*WHAT THE TASK REQUIRES*
Could you set down exactly the lines of the data below, starting at the one that holds "Tile ps_p11776_7876 (needed" and ending at the one that holds "line 648, in", both included, and only those?

*SUPPLIED MATERIAL*
——————

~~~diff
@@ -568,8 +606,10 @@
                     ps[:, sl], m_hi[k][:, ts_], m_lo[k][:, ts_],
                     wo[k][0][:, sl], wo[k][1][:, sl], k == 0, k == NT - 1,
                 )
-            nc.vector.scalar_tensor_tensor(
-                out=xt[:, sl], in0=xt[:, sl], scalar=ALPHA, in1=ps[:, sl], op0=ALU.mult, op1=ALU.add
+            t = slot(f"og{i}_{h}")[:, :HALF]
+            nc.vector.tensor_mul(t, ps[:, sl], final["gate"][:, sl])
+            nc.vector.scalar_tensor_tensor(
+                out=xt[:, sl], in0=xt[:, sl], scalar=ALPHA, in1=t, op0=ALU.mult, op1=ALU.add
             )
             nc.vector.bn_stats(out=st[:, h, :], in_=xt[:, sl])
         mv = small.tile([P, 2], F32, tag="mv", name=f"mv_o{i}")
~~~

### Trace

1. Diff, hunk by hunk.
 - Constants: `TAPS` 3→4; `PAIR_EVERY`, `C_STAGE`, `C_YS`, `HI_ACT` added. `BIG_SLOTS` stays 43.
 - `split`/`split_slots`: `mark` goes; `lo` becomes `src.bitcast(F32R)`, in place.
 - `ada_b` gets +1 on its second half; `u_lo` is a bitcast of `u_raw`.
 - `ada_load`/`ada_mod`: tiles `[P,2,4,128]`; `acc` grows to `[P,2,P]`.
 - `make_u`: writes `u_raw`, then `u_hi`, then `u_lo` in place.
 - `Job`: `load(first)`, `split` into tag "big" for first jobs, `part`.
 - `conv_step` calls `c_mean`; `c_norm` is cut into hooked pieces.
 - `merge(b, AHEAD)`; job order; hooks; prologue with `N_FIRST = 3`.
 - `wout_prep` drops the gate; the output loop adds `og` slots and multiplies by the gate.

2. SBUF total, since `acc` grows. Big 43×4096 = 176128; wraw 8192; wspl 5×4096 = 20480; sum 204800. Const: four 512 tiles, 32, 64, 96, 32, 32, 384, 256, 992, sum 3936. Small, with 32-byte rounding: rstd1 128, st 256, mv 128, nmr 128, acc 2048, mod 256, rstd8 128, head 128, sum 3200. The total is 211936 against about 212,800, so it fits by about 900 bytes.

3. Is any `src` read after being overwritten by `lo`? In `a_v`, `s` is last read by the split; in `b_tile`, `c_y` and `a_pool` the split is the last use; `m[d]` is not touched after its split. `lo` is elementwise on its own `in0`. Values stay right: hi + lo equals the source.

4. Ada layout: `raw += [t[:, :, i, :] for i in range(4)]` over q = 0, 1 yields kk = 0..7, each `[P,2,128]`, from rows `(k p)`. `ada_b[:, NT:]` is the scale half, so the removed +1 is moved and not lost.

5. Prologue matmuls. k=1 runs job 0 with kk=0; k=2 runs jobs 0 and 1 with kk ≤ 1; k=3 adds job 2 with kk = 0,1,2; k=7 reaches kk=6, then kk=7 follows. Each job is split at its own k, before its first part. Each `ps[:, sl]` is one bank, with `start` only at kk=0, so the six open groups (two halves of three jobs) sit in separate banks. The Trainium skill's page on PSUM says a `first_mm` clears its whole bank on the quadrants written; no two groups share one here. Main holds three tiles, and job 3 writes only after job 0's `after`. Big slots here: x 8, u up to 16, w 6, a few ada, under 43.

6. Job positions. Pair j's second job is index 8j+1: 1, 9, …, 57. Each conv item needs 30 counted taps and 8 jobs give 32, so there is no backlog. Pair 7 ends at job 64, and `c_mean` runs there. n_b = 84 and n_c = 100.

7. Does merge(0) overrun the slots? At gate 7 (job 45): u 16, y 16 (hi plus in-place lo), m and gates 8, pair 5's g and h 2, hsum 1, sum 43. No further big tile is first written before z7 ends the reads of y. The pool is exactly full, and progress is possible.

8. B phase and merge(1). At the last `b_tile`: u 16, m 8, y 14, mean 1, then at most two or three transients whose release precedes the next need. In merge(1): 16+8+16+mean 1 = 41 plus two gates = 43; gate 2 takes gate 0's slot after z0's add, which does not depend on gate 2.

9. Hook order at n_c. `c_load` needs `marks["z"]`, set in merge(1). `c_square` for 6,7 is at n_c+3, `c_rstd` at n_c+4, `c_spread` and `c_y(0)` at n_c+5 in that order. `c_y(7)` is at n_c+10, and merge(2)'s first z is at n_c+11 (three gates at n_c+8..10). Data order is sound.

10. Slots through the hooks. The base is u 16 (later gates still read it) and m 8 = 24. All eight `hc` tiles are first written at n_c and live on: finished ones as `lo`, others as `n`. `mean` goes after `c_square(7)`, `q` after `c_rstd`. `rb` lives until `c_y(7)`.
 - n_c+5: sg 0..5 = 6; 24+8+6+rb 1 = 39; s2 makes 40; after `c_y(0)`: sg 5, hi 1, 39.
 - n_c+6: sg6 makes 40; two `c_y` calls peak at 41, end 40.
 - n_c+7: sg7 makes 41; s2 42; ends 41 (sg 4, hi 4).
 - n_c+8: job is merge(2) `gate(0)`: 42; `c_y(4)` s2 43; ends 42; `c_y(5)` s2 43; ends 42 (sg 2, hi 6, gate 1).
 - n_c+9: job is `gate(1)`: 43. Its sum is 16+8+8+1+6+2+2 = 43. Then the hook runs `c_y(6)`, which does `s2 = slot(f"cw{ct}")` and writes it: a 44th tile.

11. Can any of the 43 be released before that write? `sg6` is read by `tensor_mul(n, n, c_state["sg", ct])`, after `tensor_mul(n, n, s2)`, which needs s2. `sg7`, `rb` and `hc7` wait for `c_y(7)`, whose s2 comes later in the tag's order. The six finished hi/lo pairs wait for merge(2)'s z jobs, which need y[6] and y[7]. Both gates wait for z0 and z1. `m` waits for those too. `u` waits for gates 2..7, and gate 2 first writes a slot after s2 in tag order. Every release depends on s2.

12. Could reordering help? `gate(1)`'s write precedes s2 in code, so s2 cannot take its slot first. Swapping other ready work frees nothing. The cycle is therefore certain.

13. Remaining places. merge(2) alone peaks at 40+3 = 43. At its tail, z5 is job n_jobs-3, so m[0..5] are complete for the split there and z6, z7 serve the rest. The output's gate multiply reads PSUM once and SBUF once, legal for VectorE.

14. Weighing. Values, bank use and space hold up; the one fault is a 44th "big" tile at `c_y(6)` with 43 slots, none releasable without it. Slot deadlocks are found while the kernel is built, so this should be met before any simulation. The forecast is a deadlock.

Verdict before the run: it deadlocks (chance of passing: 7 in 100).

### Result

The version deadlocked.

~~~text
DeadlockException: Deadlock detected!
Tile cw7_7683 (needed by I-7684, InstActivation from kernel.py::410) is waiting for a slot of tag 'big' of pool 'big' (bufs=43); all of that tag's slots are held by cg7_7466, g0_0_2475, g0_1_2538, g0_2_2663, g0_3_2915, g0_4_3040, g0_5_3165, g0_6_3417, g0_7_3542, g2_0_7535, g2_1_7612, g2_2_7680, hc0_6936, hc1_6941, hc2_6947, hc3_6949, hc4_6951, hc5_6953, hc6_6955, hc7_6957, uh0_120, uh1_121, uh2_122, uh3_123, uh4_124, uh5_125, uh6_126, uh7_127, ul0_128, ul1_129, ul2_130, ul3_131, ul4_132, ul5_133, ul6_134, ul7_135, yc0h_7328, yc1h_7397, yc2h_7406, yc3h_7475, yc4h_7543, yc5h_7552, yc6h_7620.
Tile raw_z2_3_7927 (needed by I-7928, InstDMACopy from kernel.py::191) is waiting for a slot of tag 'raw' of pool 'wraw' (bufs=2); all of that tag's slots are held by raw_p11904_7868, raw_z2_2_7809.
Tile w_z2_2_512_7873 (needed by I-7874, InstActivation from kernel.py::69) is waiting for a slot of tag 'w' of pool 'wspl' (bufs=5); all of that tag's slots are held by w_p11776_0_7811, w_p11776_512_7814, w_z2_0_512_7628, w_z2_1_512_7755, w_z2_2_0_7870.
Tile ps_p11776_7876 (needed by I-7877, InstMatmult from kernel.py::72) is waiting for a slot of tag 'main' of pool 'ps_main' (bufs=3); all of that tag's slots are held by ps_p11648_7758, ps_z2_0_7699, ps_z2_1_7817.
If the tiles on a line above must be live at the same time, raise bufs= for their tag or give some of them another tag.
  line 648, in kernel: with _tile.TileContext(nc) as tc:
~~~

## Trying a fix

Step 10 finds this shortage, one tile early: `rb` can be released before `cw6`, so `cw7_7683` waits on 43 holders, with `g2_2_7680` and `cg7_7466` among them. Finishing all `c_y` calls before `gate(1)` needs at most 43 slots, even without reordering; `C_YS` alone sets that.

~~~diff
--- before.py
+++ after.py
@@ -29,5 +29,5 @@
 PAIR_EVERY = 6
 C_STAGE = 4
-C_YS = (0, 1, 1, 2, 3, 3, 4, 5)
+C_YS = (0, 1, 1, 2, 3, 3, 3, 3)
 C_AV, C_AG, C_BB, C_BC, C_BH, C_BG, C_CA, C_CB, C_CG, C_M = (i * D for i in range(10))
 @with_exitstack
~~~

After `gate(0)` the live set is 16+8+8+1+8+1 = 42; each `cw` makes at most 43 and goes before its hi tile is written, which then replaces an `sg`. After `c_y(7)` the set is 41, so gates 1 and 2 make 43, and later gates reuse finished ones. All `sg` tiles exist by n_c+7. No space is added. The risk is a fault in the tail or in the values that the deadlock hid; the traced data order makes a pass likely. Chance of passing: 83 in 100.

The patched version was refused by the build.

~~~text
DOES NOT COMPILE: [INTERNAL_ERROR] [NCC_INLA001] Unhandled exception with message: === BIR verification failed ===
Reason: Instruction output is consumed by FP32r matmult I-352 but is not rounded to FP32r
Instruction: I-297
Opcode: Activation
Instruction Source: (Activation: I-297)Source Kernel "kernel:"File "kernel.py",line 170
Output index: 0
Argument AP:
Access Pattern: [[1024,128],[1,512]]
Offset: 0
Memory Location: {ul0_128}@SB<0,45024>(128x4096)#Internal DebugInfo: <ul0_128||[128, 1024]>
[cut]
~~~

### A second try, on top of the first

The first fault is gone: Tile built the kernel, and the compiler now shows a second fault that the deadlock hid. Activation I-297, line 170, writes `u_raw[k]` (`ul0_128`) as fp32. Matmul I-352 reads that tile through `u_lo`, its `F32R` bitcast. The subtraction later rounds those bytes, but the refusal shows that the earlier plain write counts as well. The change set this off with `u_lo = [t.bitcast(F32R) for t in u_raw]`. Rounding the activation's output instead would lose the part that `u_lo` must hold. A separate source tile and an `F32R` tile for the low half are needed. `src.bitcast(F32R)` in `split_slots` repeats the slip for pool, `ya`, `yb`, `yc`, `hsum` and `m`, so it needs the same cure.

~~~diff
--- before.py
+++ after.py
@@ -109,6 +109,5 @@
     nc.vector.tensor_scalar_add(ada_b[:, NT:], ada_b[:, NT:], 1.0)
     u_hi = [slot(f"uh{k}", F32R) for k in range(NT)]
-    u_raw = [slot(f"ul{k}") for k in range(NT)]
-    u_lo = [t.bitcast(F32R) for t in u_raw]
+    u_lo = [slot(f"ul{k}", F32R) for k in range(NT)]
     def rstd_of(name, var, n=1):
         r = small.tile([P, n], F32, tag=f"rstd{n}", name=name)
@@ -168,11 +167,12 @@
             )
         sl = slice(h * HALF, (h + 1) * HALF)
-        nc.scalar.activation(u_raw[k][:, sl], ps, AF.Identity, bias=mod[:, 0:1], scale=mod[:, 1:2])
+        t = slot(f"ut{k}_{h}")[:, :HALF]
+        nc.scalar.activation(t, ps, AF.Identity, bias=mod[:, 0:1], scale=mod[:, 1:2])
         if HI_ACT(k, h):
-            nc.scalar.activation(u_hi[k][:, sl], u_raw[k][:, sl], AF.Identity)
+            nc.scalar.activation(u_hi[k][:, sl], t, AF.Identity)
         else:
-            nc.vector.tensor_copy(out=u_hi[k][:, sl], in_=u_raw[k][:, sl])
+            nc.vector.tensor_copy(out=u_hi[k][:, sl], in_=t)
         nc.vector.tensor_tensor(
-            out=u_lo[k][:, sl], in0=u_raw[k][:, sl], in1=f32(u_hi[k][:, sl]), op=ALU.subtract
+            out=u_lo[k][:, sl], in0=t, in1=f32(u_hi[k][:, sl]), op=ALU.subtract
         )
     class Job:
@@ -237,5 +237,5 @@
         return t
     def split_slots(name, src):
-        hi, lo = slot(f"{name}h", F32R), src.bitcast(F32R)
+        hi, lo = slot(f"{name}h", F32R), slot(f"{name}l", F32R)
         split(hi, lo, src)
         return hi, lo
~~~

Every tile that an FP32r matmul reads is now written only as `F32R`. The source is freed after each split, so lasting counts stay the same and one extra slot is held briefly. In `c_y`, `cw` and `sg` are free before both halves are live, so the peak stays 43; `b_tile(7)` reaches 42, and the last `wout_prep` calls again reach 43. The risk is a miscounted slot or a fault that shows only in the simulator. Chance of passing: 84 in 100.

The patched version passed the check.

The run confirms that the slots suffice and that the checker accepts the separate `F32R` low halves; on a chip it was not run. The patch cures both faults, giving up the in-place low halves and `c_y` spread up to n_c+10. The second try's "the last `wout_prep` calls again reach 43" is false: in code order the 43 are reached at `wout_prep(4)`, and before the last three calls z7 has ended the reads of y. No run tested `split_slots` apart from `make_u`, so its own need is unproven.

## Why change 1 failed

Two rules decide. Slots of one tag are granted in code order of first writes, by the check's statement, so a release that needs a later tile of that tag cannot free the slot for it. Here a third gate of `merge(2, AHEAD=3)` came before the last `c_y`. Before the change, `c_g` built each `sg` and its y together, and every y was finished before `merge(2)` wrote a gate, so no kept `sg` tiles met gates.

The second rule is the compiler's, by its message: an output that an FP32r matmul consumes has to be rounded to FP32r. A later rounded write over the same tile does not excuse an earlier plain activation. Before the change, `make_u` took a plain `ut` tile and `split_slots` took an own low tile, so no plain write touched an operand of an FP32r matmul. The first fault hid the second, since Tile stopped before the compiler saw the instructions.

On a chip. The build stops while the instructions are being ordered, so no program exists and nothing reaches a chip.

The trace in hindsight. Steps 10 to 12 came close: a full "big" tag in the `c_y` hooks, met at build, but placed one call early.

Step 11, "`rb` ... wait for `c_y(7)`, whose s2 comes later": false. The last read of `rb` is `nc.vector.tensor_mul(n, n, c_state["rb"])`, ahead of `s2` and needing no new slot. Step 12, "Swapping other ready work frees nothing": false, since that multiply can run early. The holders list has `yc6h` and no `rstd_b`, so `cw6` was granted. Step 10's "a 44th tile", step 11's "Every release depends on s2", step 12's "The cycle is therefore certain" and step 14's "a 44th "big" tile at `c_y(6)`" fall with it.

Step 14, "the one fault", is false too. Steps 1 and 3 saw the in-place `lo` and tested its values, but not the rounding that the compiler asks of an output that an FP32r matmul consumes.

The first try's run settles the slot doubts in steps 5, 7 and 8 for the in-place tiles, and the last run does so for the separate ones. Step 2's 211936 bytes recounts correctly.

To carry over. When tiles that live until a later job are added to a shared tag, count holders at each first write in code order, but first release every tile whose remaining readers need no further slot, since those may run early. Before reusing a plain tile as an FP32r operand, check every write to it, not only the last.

——————

*FINISHED EXERCISE*
Tile ps_p11776_7876 (needed by I-7877, InstMatmult from kernel.py::72) is waiting for a slot of tag 'main' of pool 'ps_main' (bufs=3); all of that tag's slots are held by ps_p11648_7758, ps_z2_0_7699, ps_z2_1_7817.
If the tiles on a line above must be live at the same time, raise bufs= for their tag or give some of them another tag.
  line 648, in kernel: with _tile.TileContext(nc) as tc:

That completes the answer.